(Work item):
Each line from the one containing "drawn = base" through the end of the data is to be written out exactly, and nothing more.

(Stored data):
· · ·
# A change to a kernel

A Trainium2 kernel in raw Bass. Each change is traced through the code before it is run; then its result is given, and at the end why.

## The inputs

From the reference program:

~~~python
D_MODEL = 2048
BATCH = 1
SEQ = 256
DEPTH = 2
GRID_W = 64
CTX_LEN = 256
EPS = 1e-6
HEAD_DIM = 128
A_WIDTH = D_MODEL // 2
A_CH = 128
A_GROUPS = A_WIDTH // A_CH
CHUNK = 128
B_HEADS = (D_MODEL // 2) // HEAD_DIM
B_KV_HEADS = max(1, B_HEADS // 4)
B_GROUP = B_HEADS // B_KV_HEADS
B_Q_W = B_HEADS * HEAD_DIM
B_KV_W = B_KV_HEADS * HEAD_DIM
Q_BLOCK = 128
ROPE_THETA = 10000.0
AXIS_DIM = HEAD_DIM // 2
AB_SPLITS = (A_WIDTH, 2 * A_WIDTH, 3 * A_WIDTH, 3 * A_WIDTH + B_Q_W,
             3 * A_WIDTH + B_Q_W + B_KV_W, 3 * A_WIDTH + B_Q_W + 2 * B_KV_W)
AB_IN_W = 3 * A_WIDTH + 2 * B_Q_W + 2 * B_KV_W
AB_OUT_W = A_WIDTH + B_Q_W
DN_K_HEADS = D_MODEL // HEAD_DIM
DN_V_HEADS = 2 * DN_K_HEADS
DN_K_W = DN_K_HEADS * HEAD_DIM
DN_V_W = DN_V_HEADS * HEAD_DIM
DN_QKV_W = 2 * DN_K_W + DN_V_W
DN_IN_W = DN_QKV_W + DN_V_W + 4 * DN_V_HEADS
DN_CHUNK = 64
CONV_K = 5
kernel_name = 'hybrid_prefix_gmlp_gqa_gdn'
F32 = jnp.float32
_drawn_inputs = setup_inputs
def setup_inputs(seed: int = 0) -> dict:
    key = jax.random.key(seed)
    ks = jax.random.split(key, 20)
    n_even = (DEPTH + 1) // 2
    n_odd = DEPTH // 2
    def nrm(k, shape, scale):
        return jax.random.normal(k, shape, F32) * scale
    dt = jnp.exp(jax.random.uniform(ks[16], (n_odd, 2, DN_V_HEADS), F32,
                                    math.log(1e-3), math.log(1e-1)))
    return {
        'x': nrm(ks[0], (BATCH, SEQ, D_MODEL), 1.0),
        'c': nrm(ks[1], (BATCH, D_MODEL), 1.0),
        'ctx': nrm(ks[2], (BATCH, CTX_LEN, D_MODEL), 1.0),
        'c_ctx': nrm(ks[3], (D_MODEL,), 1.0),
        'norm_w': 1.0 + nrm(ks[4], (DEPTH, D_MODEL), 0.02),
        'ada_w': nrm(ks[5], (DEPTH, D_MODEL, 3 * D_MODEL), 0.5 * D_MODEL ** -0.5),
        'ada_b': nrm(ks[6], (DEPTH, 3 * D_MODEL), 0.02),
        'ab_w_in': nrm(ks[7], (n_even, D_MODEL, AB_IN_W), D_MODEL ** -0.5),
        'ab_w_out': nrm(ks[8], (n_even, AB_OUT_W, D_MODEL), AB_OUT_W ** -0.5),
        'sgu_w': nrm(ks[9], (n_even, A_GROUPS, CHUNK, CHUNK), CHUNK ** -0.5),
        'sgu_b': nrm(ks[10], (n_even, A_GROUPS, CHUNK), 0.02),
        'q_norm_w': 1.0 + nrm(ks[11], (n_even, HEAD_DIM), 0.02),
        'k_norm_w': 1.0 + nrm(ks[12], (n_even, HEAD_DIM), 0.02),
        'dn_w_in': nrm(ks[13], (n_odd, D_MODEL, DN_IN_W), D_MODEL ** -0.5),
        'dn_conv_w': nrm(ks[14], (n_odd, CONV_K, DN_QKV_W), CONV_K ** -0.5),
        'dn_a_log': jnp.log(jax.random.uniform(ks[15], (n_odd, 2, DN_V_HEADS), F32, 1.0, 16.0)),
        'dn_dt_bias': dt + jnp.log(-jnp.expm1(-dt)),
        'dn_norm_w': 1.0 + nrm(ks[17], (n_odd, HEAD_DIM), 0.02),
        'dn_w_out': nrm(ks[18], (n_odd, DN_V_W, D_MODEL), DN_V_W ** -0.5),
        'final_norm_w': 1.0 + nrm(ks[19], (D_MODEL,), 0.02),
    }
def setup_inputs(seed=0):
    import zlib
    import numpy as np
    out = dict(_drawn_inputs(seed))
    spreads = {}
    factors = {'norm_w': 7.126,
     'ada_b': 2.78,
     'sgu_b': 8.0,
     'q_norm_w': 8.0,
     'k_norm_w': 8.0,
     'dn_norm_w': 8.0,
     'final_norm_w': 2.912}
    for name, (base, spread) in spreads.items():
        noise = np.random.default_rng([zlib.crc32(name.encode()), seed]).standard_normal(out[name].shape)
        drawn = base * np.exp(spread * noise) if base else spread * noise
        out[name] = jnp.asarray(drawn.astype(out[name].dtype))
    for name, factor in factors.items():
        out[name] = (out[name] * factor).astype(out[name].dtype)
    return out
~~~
· · ·
(Response area):
        drawn = base * np.exp(spread * noise) if base else spread * noise
        out[name] = jnp.asarray(drawn.astype(out[name].dtype))
    for name, factor in factors.items():
        out[name] = (out[name] * factor).astype(out[name].dtype)
    return out
~~~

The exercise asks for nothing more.